##### MATERIAL TO PROCESS

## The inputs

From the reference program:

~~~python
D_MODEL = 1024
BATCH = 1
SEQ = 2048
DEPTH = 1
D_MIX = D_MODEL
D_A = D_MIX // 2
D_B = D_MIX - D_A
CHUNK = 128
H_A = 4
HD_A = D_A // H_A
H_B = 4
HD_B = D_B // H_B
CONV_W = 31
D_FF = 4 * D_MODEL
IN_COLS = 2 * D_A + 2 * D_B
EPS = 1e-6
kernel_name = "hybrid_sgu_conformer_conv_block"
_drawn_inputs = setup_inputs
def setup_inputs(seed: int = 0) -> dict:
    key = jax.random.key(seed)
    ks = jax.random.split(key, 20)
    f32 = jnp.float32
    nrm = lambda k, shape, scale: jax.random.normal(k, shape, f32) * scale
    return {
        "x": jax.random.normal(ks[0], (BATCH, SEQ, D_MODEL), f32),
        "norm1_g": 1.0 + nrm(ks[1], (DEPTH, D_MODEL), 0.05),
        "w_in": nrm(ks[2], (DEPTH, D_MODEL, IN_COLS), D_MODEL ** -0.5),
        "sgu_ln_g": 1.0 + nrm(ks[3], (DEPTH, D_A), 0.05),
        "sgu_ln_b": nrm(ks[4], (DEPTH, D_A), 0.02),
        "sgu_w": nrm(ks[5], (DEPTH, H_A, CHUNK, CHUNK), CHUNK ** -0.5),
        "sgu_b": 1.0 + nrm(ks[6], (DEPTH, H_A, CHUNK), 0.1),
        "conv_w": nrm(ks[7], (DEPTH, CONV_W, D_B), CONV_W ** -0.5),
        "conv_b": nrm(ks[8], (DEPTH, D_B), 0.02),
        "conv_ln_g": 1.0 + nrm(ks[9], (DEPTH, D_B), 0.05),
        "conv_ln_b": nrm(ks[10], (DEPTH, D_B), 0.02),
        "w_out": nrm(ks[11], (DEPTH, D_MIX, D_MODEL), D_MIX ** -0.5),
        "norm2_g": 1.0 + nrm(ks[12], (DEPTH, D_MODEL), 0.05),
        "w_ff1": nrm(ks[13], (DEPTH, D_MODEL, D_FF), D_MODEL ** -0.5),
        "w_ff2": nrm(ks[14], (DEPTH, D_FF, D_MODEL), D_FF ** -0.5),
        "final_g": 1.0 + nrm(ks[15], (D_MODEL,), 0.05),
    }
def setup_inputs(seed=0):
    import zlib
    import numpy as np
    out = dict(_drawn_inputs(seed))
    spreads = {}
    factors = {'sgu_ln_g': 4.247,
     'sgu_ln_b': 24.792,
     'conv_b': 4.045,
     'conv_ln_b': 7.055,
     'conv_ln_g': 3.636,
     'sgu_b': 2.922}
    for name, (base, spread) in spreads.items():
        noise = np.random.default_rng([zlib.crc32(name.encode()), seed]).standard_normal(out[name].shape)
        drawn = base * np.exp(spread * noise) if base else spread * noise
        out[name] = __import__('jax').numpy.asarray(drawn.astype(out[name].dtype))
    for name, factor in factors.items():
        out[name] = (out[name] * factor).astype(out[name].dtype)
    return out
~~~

##########

Above are the records; reproduce all of them exactly.

ANSWER TO THIS TASK
## The inputs

From the reference program:

~~~python
D_MODEL = 1024
BATCH = 1
SEQ = 2048
DEPTH = 1
D_MIX = D_MODEL
D_A = D_MIX // 2
D_B = D_MIX - D_A
CHUNK = 128
H_A = 4
HD_A = D_A // H_A
H_B = 4
HD_B = D_B // H_B
CONV_W = 31
D_FF = 4 * D_MODEL
IN_COLS = 2 * D_A + 2 * D_B
EPS = 1e-6
kernel_name = "hybrid_sgu_conformer_conv_block"
_drawn_inputs = setup_inputs
def setup_inputs(seed: int = 0) -> dict:
    key = jax.random.key(seed)
    ks = jax.random.split(key, 20)
    f32 = jnp.float32
    nrm = lambda k, shape, scale: jax.random.normal(k, shape, f32) * scale
    return {
        "x": jax.random.normal(ks[0], (BATCH, SEQ, D_MODEL), f32),
        "norm1_g": 1.0 + nrm(ks[1], (DEPTH, D_MODEL), 0.05),
        "w_in": nrm(ks[2], (DEPTH, D_MODEL, IN_COLS), D_MODEL ** -0.5),
        "sgu_ln_g": 1.0 + nrm(ks[3], (DEPTH, D_A), 0.05),
        "sgu_ln_b": nrm(ks[4], (DEPTH, D_A), 0.02),
        "sgu_w": nrm(ks[5], (DEPTH, H_A, CHUNK, CHUNK), CHUNK ** -0.5),
        "sgu_b": 1.0 + nrm(ks[6], (DEPTH, H_A, CHUNK), 0.1),
        "conv_w": nrm(ks[7], (DEPTH, CONV_W, D_B), CONV_W ** -0.5),
        "conv_b": nrm(ks[8], (DEPTH, D_B), 0.02),
        "conv_ln_g": 1.0 + nrm(ks[9], (DEPTH, D_B), 0.05),
        "conv_ln_b": nrm(ks[10], (DEPTH, D_B), 0.02),
        "w_out": nrm(ks[11], (DEPTH, D_MIX, D_MODEL), D_MIX ** -0.5),
        "norm2_g": 1.0 + nrm(ks[12], (DEPTH, D_MODEL), 0.05),
        "w_ff1": nrm(ks[13], (DEPTH, D_MODEL, D_FF), D_MODEL ** -0.5),
        "w_ff2": nrm(ks[14], (DEPTH, D_FF, D_MODEL), D_FF ** -0.5),
        "final_g": 1.0 + nrm(ks[15], (D_MODEL,), 0.05),
    }
def setup_inputs(seed=0):
    import zlib
    import numpy as np
    out = dict(_drawn_inputs(seed))
    spreads = {}
    factors = {'sgu_ln_g': 4.247,
     'sgu_ln_b': 24.792,
     'conv_b': 4.045,
     'conv_ln_b': 7.055,
     'conv_ln_g': 3.636,
     'sgu_b': 2.922}
    for name, (base, spread) in spreads.items():
        noise = np.random.default_rng([zlib.crc32(name.encode()), seed]).standard_normal(out[name].shape)
        drawn = base * np.exp(spread * noise) if base else spread * noise
        out[name] = __import__('jax').numpy.asarray(drawn.astype(out[name].dtype))
    for name, factor in factors.items():
        out[name] = (out[name] * factor).astype(out[name].dtype)
    return out
~~~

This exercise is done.